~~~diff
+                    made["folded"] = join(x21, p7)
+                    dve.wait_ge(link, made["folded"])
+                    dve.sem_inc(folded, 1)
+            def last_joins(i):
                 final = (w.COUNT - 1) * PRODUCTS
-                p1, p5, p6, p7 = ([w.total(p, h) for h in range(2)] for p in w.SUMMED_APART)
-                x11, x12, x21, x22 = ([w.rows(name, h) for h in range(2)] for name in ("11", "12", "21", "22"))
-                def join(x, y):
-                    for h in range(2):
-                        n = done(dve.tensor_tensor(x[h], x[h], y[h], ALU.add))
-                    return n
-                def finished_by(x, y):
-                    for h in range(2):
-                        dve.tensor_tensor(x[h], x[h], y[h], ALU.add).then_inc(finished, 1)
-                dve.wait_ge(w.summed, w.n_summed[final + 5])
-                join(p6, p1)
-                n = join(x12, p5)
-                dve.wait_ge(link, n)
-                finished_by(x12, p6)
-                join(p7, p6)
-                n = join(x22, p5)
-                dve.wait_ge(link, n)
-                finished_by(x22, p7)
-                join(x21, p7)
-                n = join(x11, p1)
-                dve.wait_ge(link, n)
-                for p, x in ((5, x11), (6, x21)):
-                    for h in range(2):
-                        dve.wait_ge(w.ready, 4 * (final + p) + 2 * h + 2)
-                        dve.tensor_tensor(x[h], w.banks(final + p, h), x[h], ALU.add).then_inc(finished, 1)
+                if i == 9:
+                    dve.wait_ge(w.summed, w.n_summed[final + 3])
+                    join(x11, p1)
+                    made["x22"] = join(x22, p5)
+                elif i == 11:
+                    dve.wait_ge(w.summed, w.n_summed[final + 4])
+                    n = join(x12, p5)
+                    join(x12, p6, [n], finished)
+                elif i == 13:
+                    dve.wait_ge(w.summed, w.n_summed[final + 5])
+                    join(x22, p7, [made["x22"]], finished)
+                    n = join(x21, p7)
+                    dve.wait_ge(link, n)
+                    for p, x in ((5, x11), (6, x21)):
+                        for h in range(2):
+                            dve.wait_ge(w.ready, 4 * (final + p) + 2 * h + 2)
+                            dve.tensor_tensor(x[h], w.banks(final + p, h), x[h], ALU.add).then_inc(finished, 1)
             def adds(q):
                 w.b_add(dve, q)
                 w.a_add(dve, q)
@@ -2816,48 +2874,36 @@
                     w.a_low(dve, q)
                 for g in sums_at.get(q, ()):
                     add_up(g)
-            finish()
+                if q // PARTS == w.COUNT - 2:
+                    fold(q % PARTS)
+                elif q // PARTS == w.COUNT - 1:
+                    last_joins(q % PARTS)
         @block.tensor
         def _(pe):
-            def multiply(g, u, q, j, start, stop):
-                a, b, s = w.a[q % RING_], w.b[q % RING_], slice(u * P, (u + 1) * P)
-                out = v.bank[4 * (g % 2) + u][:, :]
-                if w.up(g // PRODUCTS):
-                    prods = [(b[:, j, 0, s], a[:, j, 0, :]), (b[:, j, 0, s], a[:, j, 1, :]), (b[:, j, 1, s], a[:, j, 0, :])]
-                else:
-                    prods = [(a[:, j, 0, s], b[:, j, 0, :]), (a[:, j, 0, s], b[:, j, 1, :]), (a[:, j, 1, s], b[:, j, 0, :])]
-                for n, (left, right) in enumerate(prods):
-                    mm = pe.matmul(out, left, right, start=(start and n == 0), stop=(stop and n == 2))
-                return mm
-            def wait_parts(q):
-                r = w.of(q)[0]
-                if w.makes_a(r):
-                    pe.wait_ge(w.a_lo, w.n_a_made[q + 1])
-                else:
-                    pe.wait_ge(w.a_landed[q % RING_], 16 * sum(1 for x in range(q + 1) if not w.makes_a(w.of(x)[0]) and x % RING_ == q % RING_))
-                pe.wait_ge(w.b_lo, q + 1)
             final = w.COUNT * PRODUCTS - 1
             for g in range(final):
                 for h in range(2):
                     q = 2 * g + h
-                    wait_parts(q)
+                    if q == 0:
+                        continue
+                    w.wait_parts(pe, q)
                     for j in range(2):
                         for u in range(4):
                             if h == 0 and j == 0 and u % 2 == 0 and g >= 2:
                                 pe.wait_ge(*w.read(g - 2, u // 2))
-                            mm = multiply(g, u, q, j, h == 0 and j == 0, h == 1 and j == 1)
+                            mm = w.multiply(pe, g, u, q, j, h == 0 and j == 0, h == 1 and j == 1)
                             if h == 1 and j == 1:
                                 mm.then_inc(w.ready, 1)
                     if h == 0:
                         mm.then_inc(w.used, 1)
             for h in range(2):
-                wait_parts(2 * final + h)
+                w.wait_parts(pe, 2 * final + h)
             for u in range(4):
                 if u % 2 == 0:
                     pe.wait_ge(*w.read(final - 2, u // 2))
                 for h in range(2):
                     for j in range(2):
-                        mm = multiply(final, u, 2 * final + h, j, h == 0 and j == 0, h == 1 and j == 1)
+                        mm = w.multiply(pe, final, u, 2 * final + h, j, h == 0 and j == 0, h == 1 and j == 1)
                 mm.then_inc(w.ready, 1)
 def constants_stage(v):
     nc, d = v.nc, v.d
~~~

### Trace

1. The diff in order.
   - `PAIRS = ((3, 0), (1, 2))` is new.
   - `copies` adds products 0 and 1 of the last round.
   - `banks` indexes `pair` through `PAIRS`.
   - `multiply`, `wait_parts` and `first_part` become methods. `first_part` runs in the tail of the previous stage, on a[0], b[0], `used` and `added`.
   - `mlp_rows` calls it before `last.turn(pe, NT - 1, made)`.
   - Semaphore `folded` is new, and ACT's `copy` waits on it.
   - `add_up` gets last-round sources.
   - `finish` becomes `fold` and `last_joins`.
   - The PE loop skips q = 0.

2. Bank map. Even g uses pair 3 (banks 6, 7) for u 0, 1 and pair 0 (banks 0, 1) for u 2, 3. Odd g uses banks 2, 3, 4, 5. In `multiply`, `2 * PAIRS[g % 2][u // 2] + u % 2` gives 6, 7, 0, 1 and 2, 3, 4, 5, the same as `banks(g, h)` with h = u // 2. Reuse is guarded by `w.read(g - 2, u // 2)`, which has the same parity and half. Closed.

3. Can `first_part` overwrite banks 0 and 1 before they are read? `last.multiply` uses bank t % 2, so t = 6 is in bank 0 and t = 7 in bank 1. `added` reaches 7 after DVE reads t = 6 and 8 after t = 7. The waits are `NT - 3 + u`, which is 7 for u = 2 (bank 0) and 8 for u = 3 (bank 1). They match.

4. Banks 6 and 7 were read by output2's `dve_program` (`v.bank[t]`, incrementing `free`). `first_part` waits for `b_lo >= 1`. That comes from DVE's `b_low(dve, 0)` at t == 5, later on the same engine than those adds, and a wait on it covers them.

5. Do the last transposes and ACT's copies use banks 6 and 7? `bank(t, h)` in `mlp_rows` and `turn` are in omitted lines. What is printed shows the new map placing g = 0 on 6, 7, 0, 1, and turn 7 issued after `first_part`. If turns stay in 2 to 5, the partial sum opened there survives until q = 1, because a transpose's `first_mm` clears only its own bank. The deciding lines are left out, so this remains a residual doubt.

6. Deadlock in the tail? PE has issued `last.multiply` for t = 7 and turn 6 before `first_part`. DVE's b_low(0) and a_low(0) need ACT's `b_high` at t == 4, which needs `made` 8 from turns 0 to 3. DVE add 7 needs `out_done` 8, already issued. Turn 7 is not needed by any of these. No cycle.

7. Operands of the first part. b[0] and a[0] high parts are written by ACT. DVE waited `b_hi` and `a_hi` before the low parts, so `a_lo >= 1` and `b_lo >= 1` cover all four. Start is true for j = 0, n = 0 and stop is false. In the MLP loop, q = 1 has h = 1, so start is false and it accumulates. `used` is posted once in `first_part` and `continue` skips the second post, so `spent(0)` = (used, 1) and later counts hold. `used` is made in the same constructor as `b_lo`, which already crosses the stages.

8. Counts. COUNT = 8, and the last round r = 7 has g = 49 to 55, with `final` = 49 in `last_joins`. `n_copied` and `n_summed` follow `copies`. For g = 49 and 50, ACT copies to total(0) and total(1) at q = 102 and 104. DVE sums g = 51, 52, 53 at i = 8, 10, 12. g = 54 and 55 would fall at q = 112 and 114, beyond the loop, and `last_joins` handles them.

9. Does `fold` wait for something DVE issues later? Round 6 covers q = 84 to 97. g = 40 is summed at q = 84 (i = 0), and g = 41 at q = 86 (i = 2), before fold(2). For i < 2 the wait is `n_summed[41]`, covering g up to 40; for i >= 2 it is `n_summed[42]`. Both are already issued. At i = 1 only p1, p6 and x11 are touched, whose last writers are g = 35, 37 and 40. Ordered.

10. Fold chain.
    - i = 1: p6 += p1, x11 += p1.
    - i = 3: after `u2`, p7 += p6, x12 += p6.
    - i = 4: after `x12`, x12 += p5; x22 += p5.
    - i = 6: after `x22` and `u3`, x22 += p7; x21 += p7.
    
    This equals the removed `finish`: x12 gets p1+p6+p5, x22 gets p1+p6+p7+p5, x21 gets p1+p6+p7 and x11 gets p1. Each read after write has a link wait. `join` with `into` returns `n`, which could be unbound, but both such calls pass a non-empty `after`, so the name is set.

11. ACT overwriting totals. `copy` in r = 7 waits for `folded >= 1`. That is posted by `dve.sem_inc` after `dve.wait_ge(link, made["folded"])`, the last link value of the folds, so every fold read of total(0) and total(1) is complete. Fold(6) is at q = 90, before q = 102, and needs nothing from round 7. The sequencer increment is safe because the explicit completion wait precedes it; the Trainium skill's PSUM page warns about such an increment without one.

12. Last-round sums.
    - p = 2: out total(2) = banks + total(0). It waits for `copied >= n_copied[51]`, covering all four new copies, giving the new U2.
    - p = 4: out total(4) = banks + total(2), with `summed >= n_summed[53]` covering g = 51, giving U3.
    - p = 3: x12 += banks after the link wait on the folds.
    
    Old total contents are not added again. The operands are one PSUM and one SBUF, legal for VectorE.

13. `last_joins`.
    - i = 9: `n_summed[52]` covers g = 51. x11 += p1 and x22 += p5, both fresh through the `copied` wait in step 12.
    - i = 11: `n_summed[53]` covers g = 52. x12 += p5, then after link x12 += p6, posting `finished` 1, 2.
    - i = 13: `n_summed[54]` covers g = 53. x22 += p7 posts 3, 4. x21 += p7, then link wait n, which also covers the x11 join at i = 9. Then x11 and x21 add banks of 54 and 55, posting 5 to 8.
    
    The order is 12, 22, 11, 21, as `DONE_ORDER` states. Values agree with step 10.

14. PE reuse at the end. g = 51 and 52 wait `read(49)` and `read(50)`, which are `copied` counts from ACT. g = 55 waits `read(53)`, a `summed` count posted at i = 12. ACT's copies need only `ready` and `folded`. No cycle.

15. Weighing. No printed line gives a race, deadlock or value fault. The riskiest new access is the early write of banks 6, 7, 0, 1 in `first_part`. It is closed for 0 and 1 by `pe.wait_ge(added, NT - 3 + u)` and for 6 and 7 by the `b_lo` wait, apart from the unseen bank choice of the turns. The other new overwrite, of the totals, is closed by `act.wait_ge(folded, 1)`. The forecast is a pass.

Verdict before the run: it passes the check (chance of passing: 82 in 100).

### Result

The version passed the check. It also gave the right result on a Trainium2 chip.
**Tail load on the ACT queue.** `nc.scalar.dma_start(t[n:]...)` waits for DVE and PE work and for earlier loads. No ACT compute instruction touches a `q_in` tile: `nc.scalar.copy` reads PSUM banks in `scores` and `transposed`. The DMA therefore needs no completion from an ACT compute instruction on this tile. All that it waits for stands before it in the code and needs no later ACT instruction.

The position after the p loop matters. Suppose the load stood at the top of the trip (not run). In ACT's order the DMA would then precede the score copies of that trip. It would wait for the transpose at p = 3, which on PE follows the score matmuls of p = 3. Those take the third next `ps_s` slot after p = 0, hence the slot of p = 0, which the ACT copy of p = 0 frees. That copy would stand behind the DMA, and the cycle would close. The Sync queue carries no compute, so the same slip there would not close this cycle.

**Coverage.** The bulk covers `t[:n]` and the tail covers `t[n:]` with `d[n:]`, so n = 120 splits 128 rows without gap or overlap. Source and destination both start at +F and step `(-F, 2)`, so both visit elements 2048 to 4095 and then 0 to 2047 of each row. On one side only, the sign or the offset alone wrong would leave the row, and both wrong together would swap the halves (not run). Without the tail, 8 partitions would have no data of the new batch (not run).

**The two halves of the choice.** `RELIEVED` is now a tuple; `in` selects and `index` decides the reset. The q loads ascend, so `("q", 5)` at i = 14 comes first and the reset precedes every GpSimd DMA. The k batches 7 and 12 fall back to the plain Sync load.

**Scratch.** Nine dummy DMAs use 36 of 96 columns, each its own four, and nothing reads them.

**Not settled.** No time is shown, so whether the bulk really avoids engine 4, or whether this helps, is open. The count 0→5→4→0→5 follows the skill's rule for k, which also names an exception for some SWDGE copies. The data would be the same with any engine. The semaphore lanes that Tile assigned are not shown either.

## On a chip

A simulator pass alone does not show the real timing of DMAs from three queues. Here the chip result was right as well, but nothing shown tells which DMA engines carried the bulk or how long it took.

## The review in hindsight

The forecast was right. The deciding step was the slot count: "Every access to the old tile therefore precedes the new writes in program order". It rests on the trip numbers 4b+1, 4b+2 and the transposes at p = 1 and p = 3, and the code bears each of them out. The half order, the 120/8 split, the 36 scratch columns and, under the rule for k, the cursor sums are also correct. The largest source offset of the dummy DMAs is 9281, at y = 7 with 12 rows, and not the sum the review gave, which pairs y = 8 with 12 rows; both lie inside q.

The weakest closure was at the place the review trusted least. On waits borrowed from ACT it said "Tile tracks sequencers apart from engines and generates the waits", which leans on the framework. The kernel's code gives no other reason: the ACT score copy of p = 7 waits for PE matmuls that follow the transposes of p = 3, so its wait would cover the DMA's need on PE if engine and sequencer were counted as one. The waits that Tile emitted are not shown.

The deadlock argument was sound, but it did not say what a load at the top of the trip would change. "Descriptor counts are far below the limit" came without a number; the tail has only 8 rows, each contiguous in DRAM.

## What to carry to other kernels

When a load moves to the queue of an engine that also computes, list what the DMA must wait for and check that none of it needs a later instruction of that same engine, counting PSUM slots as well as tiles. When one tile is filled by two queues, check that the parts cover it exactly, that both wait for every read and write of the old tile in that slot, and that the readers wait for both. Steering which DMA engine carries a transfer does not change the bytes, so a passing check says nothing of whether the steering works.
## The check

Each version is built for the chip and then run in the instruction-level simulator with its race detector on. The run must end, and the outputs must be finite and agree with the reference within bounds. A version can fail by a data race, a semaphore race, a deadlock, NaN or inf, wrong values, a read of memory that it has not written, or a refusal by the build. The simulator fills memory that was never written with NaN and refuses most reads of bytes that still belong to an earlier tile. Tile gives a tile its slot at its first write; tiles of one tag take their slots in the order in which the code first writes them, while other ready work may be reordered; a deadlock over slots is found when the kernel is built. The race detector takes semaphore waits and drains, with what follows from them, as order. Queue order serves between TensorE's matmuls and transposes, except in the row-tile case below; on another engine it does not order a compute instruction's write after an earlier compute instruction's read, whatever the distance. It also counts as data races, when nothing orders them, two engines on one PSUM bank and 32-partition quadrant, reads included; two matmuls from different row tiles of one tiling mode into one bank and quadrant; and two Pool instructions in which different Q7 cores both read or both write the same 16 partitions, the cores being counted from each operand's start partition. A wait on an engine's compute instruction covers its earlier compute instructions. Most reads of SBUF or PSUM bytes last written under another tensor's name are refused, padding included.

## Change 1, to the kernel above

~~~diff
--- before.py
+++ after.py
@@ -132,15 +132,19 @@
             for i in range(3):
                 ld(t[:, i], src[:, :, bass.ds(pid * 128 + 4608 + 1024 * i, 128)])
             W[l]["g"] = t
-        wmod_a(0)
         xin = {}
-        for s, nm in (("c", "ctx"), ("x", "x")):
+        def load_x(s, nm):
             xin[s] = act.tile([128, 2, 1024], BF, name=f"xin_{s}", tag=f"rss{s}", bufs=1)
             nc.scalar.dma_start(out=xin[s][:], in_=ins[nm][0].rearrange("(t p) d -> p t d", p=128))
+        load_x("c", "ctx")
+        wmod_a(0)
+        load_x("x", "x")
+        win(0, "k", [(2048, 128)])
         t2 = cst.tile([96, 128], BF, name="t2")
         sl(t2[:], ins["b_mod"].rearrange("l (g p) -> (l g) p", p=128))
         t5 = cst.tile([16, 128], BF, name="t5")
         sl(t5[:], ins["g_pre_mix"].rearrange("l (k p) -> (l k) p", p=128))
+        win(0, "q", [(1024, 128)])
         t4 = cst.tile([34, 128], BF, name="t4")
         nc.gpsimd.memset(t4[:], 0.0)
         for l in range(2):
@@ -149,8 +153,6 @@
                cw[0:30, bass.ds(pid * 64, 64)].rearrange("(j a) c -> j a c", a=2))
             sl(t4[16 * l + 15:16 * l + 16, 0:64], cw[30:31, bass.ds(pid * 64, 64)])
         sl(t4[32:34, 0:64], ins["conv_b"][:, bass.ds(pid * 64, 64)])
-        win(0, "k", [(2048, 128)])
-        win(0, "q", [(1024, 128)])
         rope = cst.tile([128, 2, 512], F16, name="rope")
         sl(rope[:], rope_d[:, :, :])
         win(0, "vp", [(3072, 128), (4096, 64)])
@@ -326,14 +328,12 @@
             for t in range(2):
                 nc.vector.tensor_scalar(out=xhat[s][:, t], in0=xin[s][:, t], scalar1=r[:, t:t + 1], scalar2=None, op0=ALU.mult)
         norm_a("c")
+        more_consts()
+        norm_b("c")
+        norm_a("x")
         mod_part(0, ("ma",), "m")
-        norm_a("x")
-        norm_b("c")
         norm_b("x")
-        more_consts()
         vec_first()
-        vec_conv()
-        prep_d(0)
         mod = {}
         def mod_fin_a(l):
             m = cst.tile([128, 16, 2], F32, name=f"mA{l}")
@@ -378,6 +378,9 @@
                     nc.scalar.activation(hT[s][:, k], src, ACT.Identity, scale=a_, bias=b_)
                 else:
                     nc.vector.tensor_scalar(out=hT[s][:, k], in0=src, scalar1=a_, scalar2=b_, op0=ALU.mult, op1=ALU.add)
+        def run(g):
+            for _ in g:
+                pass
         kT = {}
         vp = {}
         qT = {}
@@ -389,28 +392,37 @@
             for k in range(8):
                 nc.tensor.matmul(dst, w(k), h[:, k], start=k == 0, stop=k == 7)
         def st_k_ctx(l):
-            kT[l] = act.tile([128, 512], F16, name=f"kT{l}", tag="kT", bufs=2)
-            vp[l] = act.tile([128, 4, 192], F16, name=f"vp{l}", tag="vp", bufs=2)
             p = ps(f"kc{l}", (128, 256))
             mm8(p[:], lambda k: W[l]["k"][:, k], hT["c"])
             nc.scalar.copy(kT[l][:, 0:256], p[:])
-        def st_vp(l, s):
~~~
☆ ☆ ☆ ☆
Action item: Among the entries above, copy exactly only the lines starting with the one containing "p5, then after" and going through the one containing "14. PE reuse", both ends included.

Solution to this task:
    - i = 11: `n_summed[53]` covers g = 52. x12 += p5, then after link x12 += p6, posting `finished` 1, 2.
    - i = 13: `n_summed[54]` covers g = 53. x22 += p7 posts 3, 4. x21 += p7, then link wait n, which also covers the x11 join at i = 9. Then x11 and x21 add banks of 54 and 55, posting 5 to 8.
    
    The order is 12, 22, 11, 21, as `DONE_ORDER` states. Values agree with step 10.

14. PE reuse at the end. g = 51 and 52 wait `read(49)` and `read(50)`, which are `copied` counts from ACT. g = 55 waits `read(53)`, a `summed` count posted at i = 12. ACT's copies need only `ready` and `folded`. No cycle.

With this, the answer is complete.